◆ Work to complete: Scan the entries for the word "splits", and copy every line where it appears.

(Data excerpts Opens)

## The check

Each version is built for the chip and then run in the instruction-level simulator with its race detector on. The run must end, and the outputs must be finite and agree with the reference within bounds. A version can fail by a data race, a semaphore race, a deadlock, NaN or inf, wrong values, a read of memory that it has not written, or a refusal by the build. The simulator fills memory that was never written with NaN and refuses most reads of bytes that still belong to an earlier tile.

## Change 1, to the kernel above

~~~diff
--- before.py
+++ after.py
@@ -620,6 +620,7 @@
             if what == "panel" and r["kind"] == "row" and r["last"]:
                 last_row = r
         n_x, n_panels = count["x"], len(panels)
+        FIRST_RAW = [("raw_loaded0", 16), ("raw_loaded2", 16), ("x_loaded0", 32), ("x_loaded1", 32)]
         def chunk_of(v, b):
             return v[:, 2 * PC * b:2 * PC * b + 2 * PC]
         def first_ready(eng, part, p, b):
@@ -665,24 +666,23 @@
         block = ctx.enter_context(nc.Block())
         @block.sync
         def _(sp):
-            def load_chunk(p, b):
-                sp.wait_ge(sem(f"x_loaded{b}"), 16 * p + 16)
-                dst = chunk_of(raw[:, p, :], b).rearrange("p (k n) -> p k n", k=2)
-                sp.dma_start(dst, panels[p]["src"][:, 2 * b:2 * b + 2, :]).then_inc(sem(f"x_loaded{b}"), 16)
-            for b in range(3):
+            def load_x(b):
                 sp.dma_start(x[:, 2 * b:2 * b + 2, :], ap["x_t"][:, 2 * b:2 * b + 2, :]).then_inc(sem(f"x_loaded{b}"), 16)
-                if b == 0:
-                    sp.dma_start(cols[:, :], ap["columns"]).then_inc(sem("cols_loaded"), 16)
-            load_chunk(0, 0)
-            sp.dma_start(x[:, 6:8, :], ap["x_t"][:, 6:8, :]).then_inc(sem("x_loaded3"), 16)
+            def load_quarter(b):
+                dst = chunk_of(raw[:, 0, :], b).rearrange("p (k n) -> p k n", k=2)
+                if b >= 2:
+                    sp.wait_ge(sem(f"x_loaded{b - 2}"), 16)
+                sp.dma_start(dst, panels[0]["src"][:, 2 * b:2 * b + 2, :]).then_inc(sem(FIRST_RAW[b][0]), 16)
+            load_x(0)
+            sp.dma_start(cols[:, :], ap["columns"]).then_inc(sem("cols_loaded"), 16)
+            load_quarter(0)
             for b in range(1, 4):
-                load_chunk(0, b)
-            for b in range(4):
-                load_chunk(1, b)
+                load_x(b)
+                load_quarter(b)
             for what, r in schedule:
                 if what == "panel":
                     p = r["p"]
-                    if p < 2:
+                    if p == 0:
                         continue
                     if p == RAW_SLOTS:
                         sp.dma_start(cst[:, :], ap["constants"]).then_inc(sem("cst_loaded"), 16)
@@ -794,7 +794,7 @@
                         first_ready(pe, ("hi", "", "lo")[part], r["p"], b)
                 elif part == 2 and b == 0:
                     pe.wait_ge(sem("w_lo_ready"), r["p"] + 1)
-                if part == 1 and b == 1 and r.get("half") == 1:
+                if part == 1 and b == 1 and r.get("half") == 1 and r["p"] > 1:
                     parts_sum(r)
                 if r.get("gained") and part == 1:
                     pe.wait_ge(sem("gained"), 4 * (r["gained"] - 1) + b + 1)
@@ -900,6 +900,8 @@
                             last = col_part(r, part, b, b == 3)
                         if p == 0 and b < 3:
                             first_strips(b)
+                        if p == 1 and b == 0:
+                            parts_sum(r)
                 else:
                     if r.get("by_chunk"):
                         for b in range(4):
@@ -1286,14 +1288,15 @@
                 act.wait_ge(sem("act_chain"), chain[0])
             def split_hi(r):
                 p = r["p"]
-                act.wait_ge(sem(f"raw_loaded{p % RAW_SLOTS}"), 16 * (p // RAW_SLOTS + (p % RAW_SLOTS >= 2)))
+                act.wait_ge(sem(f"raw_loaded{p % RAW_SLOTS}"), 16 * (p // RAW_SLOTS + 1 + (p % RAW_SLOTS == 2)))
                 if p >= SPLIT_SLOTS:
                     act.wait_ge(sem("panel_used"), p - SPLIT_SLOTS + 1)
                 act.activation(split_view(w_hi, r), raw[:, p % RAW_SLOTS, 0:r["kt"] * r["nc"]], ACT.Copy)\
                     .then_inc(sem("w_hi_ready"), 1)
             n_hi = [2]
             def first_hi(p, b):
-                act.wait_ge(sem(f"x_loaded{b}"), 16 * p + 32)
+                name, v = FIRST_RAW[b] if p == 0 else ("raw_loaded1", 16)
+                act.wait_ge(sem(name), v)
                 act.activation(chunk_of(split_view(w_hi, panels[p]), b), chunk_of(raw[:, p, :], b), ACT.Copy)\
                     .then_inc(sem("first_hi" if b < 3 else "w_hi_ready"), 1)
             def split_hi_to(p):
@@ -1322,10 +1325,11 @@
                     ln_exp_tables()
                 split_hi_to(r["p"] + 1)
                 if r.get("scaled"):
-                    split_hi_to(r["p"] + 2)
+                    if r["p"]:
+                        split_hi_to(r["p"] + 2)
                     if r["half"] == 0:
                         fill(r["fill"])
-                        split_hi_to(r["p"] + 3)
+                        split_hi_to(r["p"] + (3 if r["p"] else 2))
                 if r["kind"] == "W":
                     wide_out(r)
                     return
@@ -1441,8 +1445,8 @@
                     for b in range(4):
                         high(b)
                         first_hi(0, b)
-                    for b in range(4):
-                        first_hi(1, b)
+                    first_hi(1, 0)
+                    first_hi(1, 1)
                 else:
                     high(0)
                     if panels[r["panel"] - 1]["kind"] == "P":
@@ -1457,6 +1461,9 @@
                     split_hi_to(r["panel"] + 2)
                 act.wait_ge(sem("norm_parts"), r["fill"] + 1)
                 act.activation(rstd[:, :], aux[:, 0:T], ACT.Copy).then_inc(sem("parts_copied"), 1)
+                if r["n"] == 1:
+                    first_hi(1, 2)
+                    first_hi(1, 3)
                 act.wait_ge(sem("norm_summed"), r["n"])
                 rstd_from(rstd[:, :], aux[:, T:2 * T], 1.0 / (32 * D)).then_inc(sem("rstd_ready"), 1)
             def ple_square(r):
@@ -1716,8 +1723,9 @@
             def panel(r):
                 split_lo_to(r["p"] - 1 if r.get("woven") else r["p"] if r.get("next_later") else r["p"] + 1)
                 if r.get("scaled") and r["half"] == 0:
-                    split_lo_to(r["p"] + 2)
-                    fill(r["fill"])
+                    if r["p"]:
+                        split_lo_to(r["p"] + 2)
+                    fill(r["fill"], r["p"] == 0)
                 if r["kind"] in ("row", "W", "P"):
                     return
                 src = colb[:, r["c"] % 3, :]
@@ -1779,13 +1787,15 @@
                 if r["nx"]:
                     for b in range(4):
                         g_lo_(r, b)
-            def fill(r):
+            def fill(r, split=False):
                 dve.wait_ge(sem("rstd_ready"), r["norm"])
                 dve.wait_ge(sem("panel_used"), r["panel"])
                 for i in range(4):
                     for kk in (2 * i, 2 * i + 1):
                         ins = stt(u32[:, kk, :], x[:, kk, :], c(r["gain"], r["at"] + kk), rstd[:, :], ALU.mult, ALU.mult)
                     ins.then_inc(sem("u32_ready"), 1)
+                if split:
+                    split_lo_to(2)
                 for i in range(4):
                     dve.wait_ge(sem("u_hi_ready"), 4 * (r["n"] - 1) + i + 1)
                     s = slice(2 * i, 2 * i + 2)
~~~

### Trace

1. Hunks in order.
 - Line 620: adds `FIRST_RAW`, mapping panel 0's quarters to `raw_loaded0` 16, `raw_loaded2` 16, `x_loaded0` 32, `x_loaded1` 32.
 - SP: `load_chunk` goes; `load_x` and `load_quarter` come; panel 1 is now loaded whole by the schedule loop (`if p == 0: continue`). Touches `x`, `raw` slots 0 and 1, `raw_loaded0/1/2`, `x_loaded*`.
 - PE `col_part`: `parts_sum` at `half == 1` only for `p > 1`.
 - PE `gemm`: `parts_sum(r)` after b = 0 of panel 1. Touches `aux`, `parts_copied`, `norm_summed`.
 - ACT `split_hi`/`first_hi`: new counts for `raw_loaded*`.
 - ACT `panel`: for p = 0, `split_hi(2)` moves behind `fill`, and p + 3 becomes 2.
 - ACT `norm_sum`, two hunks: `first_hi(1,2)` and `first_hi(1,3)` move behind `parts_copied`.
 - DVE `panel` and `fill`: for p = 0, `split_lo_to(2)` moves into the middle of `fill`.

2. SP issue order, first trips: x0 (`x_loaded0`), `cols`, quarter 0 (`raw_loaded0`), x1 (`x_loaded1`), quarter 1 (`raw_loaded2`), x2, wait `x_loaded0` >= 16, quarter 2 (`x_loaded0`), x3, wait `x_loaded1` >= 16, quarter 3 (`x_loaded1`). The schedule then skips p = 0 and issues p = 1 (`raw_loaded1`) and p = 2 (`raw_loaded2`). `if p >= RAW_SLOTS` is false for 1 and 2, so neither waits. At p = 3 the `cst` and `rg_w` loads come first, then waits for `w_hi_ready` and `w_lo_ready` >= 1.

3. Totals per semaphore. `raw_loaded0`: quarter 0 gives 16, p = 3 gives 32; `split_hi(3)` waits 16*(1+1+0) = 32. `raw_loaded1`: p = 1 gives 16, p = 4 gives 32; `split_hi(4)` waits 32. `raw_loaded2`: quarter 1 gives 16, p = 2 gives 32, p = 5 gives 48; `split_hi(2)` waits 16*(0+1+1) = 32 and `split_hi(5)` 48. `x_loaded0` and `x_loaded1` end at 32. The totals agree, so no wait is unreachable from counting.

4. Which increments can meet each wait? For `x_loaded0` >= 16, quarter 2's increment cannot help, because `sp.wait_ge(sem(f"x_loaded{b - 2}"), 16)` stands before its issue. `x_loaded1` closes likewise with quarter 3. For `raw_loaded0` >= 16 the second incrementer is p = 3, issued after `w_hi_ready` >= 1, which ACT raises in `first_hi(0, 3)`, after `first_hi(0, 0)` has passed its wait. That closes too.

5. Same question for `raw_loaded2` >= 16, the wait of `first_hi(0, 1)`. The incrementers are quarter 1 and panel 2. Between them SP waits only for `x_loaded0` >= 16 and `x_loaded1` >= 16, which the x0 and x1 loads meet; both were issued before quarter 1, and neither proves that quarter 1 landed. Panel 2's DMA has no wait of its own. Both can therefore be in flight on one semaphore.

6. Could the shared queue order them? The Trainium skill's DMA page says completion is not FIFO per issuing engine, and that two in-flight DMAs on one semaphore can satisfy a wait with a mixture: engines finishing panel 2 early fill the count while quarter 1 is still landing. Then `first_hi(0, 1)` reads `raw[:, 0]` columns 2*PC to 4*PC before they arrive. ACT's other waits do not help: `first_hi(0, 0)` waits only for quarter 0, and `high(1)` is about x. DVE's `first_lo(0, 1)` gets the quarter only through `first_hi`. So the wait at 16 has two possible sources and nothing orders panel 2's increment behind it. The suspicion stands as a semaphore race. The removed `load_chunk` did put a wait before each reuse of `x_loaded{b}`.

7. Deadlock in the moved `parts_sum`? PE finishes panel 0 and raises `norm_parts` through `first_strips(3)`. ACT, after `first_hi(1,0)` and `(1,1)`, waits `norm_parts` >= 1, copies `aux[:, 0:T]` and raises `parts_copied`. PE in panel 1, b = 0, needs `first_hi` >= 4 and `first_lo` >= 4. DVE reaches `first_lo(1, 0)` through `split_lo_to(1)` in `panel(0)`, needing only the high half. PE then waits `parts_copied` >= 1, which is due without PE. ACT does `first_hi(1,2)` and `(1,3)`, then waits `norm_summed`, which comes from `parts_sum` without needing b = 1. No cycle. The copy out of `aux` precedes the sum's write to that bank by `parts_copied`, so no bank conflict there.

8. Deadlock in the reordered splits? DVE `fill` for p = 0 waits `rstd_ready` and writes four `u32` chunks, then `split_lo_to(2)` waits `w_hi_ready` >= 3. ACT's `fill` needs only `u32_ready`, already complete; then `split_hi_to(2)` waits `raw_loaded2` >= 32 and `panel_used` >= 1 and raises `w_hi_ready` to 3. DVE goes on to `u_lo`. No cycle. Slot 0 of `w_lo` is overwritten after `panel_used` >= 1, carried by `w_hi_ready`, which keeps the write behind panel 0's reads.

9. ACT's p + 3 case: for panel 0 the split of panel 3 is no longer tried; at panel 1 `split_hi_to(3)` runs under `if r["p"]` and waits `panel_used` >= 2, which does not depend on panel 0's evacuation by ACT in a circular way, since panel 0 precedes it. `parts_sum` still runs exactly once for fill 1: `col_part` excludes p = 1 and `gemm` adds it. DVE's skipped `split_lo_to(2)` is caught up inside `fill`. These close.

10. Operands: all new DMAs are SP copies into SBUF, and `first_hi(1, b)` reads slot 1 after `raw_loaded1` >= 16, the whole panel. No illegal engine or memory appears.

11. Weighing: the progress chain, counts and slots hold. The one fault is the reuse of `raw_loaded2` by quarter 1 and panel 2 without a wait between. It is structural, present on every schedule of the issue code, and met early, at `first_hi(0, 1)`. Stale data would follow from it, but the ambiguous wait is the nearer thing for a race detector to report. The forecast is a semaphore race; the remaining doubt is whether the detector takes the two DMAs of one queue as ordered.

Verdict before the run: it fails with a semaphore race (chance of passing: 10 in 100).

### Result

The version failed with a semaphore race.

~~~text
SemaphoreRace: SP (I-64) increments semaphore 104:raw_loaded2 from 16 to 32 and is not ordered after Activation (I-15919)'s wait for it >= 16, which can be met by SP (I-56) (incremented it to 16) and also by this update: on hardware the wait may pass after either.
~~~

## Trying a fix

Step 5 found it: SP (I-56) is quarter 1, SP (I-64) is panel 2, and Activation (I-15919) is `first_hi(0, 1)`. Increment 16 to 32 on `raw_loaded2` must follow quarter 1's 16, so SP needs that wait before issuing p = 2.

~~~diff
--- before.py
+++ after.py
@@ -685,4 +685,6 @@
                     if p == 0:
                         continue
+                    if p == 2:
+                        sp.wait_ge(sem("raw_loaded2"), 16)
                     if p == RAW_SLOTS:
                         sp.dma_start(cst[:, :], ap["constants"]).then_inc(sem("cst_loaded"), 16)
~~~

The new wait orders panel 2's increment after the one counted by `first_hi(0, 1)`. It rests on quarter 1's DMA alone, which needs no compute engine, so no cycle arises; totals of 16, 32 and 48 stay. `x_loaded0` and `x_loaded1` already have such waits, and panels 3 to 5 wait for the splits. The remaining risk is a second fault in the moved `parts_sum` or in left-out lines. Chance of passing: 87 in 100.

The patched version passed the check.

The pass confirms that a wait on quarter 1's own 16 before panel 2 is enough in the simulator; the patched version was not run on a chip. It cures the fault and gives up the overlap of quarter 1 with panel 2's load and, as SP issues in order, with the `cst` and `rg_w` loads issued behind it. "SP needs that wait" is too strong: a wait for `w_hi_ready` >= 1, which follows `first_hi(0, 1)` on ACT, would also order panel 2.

(Data excerpts Closes)

◆ Answer to this task:
8. Deadlock in the reordered splits? DVE `fill` for p = 0 waits `rstd_ready` and writes four `u32` chunks, then `split_lo_to(2)` waits `w_hi_ready` >= 3. ACT's `fill` needs only `u32_ready`, already complete; then `split_hi_to(2)` waits `raw_loaded2` >= 32 and `panel_used` >= 1 and raises `w_hi_ready` to 3. DVE goes on to `u_lo`. No cycle. Slot 0 of `w_lo` is overwritten after `panel_used` >= 1, carried by `w_hi_ready`, which keeps the write behind panel 0's reads.
The new wait orders panel 2's increment after the one counted by `first_hi(0, 1)`. It rests on quarter 1's DMA alone, which needs no compute engine, so no cycle arises; totals of 16, 32 and 48 stay. `x_loaded0` and `x_loaded1` already have such waits, and panels 3 to 5 wait for the splits. The remaining risk is a second fault in the moved `parts_sum` or in left-out lines. Chance of passing: 87 in 100.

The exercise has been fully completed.